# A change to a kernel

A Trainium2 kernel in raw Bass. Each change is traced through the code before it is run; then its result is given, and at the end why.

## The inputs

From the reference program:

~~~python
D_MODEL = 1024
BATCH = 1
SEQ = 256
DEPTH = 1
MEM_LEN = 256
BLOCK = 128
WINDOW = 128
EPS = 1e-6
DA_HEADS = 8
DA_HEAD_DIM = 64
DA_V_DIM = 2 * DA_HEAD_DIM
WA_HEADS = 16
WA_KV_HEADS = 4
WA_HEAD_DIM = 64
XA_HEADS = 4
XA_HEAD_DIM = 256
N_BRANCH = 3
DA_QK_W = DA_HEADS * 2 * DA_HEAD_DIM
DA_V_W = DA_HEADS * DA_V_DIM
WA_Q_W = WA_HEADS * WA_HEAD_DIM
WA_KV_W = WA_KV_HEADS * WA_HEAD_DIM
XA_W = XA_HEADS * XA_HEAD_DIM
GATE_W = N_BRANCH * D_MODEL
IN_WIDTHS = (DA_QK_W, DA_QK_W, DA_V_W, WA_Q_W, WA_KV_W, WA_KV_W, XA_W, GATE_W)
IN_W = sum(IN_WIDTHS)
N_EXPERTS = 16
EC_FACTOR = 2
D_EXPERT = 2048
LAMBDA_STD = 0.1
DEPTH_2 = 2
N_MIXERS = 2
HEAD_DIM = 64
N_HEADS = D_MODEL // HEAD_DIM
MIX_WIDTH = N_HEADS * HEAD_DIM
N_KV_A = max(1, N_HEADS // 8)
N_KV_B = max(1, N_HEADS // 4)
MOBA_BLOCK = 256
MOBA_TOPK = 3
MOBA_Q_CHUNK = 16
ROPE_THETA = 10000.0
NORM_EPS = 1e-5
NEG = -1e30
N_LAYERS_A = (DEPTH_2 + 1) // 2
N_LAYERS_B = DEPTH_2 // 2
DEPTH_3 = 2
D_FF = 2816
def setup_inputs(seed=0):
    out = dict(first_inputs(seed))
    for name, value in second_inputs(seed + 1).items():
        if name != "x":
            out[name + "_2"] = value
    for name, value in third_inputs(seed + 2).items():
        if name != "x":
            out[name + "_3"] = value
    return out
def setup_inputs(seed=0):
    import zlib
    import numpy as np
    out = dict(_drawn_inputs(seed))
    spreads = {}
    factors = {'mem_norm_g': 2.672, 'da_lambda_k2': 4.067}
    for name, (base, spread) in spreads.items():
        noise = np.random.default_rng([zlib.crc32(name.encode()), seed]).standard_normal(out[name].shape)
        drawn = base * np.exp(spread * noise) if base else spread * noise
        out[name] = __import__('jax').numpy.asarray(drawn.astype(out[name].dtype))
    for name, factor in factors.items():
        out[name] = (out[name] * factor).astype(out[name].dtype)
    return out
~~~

· · · ·

WHAT THIS TASK INVOLVES:
Whenever the string "factors" shows up on a line of the listing, copy that line.

RESULT OF THE TASK:
    factors = {'mem_norm_g': 2.672, 'da_lambda_k2': 4.067}
    for name, factor in factors.items():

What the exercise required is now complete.